Scan the lines below for the string "trips" and copy every one that has it.

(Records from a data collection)

┌──

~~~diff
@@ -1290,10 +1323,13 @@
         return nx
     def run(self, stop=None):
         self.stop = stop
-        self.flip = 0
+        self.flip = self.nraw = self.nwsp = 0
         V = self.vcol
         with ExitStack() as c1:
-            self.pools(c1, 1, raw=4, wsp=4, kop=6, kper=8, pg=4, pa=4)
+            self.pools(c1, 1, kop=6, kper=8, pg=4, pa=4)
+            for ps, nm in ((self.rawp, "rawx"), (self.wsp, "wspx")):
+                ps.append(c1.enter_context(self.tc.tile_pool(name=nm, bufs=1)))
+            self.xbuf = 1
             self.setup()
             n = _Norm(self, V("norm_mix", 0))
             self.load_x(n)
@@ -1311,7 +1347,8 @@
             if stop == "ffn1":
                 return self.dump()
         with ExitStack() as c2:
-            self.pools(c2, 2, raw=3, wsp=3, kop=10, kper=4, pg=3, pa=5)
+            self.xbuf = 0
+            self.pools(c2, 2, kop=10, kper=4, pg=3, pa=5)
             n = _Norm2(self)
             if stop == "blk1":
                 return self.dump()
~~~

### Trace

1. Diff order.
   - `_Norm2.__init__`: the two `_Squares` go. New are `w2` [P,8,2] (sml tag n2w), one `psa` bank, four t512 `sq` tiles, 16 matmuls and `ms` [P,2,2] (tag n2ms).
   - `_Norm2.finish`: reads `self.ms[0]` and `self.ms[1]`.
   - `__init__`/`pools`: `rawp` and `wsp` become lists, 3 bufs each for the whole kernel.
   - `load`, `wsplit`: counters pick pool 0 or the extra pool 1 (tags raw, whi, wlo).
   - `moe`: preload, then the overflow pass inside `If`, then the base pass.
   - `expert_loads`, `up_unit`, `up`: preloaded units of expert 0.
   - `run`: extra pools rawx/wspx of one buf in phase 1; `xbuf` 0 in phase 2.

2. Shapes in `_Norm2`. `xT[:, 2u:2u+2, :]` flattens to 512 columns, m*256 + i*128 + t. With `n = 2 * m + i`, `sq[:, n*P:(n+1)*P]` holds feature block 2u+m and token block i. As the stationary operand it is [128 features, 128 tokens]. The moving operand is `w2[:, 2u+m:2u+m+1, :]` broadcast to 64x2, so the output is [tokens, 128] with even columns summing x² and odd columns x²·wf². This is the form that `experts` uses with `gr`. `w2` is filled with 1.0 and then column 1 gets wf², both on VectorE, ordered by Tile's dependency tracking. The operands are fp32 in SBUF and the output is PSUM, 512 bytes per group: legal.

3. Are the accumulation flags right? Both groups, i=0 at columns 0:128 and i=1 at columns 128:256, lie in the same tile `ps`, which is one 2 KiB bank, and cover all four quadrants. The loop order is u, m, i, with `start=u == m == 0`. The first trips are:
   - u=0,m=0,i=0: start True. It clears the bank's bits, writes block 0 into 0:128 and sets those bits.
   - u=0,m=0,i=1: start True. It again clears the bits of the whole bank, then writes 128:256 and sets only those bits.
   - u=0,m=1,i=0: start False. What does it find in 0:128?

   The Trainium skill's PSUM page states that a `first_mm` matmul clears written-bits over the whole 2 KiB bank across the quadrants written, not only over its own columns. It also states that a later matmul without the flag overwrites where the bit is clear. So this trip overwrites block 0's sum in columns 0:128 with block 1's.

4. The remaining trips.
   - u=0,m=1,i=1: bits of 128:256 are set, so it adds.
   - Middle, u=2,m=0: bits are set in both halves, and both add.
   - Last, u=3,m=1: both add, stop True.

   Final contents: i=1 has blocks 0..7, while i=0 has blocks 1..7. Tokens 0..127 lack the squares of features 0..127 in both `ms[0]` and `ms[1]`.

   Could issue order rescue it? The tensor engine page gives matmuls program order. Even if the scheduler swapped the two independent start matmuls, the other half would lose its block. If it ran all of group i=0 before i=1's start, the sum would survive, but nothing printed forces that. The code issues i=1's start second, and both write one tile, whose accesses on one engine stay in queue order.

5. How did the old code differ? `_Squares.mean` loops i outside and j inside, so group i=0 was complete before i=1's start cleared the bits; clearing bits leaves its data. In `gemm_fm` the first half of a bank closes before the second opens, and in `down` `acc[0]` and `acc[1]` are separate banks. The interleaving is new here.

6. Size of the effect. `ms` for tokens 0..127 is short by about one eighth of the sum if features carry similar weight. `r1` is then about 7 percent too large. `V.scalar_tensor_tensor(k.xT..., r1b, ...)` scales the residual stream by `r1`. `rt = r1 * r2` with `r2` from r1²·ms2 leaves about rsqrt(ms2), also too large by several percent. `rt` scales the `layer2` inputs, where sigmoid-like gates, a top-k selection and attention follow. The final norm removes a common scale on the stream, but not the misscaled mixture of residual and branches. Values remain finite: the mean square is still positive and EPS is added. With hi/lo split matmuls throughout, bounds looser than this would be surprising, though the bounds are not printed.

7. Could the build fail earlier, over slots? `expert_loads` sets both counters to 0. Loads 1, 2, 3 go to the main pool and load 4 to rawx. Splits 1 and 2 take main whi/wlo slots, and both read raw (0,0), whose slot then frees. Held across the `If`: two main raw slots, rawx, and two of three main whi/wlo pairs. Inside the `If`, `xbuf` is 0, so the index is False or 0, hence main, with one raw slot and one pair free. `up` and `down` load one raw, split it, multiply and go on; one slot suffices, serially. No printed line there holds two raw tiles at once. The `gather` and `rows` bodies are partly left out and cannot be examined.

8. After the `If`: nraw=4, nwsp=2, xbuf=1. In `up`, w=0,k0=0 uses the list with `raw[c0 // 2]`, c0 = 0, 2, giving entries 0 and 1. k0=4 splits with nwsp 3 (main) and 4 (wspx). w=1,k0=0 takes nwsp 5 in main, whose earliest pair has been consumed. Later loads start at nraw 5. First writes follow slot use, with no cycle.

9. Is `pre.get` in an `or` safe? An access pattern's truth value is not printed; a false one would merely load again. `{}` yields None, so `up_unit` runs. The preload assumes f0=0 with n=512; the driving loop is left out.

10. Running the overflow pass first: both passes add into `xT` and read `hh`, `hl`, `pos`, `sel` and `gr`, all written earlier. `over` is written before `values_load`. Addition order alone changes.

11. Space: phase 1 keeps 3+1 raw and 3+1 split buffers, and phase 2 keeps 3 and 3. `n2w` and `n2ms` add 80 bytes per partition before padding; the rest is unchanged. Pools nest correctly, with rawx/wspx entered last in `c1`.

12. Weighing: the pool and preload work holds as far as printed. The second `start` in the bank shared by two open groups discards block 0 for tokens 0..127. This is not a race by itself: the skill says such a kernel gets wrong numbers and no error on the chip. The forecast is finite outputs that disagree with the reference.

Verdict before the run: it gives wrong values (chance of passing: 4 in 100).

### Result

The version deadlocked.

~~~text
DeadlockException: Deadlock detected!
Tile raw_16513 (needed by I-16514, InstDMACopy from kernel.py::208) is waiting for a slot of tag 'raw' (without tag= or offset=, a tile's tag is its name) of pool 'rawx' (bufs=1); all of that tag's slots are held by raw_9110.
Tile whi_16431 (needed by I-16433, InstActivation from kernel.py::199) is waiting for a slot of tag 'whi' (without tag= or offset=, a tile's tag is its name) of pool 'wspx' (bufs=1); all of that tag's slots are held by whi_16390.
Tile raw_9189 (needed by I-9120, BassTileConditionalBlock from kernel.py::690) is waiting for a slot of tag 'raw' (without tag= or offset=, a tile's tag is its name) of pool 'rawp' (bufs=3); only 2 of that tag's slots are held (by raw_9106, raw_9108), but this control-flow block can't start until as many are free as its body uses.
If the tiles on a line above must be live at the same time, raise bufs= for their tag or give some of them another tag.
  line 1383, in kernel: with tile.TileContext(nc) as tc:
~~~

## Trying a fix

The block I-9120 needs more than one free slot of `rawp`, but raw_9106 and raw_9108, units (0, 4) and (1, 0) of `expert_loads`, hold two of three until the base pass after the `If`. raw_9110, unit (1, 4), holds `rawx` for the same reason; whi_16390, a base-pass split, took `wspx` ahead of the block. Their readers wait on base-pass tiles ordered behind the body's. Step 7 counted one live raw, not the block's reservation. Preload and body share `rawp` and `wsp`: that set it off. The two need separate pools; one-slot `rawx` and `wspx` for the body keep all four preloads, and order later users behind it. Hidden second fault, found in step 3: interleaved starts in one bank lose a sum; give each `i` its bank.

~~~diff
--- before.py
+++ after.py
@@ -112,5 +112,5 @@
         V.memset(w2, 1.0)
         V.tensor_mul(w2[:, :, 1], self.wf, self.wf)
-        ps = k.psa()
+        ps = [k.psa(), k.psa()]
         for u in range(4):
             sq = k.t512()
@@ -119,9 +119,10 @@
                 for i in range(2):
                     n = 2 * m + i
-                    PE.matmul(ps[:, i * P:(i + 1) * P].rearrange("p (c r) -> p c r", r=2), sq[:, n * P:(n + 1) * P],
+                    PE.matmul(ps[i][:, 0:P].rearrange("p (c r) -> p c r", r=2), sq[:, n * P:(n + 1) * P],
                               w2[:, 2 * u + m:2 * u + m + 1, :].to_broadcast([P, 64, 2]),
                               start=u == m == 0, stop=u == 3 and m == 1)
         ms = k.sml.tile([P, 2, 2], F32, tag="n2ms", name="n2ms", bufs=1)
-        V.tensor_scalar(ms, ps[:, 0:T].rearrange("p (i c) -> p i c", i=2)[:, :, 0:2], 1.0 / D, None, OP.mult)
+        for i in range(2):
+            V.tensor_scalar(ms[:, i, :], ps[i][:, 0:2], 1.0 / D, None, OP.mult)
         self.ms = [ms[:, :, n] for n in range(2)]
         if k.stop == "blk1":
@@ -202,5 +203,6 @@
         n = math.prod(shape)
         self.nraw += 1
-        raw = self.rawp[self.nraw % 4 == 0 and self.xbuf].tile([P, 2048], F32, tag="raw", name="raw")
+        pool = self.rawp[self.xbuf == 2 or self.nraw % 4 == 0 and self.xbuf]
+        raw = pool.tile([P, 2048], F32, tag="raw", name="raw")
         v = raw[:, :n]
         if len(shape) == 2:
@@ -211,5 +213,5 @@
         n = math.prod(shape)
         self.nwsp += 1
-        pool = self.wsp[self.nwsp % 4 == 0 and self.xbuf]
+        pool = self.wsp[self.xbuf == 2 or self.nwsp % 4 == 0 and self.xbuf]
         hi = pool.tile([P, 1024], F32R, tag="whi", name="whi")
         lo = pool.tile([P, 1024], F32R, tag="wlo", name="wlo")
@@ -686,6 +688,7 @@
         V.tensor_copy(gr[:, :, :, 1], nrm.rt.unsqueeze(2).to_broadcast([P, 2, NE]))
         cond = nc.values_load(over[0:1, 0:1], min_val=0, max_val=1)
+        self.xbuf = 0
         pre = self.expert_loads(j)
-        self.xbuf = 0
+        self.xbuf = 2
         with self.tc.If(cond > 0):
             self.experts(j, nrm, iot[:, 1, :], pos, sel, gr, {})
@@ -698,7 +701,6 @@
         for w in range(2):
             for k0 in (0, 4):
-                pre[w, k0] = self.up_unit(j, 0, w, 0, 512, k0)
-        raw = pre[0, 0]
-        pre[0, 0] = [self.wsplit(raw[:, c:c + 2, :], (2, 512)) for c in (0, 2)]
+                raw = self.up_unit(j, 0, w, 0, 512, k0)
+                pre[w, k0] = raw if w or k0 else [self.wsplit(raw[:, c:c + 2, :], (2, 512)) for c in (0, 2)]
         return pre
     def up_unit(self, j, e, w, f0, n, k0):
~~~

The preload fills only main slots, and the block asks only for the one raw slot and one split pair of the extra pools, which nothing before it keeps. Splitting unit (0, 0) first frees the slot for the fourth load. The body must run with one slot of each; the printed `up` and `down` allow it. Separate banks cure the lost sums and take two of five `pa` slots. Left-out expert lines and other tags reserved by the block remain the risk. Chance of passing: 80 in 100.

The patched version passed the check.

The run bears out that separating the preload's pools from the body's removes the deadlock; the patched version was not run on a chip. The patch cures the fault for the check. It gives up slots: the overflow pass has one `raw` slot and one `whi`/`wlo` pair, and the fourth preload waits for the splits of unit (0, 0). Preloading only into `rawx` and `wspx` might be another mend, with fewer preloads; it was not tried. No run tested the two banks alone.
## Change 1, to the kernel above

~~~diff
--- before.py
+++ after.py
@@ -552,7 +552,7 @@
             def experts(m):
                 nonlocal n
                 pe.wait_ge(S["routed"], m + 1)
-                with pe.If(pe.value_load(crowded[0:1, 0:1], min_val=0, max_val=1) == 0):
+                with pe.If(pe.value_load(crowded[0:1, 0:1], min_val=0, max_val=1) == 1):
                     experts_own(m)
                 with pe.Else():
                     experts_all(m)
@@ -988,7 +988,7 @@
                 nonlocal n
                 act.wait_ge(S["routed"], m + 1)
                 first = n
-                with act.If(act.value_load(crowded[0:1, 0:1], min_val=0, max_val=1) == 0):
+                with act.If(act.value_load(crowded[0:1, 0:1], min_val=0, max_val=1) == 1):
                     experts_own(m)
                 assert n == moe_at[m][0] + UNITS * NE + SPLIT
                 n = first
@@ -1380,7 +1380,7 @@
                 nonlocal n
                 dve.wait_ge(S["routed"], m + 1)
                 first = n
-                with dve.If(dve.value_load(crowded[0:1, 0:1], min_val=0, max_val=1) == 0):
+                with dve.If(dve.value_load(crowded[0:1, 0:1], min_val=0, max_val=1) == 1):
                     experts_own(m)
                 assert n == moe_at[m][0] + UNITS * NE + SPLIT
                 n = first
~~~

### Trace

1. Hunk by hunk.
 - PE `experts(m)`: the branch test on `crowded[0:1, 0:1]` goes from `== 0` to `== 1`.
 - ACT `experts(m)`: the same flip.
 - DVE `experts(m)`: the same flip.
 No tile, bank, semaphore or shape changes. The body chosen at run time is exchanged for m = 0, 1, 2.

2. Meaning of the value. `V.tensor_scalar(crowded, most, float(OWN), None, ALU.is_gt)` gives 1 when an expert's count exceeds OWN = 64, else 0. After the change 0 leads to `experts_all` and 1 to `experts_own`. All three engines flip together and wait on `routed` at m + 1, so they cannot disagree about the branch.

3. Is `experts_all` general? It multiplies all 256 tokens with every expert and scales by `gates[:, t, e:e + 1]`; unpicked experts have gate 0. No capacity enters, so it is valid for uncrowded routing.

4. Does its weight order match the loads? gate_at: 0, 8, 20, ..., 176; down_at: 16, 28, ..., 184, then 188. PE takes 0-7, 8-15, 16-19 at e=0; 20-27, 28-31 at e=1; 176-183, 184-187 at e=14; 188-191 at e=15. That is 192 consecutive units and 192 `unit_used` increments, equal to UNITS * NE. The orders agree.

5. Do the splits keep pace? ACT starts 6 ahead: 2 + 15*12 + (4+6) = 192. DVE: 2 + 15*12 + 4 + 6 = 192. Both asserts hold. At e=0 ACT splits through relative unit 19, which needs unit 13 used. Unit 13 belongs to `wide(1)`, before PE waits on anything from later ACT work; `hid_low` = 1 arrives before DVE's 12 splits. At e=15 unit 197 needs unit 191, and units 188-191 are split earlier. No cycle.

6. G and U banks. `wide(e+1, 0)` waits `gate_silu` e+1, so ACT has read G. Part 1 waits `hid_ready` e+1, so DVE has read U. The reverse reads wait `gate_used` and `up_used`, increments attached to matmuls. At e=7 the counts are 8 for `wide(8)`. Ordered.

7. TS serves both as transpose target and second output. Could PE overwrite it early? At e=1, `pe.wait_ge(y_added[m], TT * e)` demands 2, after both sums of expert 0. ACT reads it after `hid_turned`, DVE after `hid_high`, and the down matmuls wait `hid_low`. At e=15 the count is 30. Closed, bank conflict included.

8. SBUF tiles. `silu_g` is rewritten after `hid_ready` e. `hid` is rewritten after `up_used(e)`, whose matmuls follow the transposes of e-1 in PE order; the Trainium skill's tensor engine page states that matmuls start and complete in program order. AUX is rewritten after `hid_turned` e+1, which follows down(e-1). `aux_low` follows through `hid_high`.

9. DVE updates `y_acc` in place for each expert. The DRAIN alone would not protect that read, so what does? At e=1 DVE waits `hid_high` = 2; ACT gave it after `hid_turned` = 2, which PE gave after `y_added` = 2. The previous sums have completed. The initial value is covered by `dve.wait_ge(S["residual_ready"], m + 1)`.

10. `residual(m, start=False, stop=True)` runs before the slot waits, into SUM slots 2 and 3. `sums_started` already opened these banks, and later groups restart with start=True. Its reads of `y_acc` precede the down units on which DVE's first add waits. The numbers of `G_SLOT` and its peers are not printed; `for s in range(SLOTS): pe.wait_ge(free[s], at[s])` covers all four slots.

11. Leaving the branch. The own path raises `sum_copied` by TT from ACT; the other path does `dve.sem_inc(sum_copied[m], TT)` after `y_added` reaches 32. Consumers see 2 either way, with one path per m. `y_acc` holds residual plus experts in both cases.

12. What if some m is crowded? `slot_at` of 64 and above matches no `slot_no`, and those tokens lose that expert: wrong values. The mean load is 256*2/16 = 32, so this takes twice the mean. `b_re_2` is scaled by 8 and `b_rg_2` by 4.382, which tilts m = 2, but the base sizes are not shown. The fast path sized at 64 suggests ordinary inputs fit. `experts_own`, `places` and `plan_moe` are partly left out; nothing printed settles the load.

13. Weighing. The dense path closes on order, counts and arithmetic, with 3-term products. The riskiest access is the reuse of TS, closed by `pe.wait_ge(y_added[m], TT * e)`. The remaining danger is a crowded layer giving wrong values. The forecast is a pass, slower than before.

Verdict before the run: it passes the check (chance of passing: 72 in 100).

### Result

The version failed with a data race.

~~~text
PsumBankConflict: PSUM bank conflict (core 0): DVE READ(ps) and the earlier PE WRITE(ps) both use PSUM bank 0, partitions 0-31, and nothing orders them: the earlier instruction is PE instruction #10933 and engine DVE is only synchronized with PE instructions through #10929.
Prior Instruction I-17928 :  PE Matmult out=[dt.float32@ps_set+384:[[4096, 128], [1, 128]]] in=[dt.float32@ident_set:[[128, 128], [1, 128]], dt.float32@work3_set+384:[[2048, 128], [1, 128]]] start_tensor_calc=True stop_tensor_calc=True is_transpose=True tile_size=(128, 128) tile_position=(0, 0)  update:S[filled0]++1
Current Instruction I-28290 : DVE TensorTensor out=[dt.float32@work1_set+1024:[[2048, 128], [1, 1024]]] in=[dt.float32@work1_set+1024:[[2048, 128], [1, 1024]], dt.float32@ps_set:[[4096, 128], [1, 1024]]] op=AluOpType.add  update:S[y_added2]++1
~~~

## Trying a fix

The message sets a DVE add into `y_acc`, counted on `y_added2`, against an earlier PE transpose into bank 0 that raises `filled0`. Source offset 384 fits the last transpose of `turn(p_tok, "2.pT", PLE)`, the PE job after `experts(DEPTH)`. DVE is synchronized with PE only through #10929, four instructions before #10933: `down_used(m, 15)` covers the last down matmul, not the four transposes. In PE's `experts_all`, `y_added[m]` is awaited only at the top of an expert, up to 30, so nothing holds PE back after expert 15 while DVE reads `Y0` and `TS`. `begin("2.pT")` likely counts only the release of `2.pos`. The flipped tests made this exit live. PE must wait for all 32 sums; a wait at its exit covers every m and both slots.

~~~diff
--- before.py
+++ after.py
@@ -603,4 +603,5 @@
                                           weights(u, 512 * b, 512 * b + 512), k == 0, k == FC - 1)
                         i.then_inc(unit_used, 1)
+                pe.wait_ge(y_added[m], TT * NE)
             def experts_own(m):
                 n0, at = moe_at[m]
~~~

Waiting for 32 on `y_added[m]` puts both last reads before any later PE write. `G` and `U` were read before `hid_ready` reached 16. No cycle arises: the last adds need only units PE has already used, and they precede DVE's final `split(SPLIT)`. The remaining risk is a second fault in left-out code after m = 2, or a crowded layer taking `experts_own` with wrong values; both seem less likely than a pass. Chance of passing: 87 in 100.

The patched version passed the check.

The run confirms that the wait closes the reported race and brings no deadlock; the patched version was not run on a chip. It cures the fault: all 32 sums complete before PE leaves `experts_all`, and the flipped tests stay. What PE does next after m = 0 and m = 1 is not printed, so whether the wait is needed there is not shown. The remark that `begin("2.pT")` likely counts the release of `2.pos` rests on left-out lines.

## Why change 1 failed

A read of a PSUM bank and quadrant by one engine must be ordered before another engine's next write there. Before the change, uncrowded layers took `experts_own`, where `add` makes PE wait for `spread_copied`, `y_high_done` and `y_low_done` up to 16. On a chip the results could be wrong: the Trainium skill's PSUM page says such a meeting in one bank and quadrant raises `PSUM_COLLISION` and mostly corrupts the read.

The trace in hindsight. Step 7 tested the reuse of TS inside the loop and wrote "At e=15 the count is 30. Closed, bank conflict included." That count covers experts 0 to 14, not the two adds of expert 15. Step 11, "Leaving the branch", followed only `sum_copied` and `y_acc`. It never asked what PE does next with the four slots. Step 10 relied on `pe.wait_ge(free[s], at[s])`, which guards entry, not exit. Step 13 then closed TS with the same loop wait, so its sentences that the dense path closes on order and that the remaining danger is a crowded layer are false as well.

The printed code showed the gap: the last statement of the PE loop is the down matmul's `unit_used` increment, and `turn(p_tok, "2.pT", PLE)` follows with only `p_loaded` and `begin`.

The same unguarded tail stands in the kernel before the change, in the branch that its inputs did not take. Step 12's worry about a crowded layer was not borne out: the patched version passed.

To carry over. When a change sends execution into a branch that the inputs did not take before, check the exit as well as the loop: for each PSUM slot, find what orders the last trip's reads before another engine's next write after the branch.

└──

Answer box:
3. Are the accumulation flags right? Both groups, i=0 at columns 0:128 and i=1 at columns 128:256, lie in the same tile `ps`, which is one 2 KiB bank, and cover all four quadrants. The loop order is u, m, i, with `start=u == m == 0`. The first trips are:
4. The remaining trips.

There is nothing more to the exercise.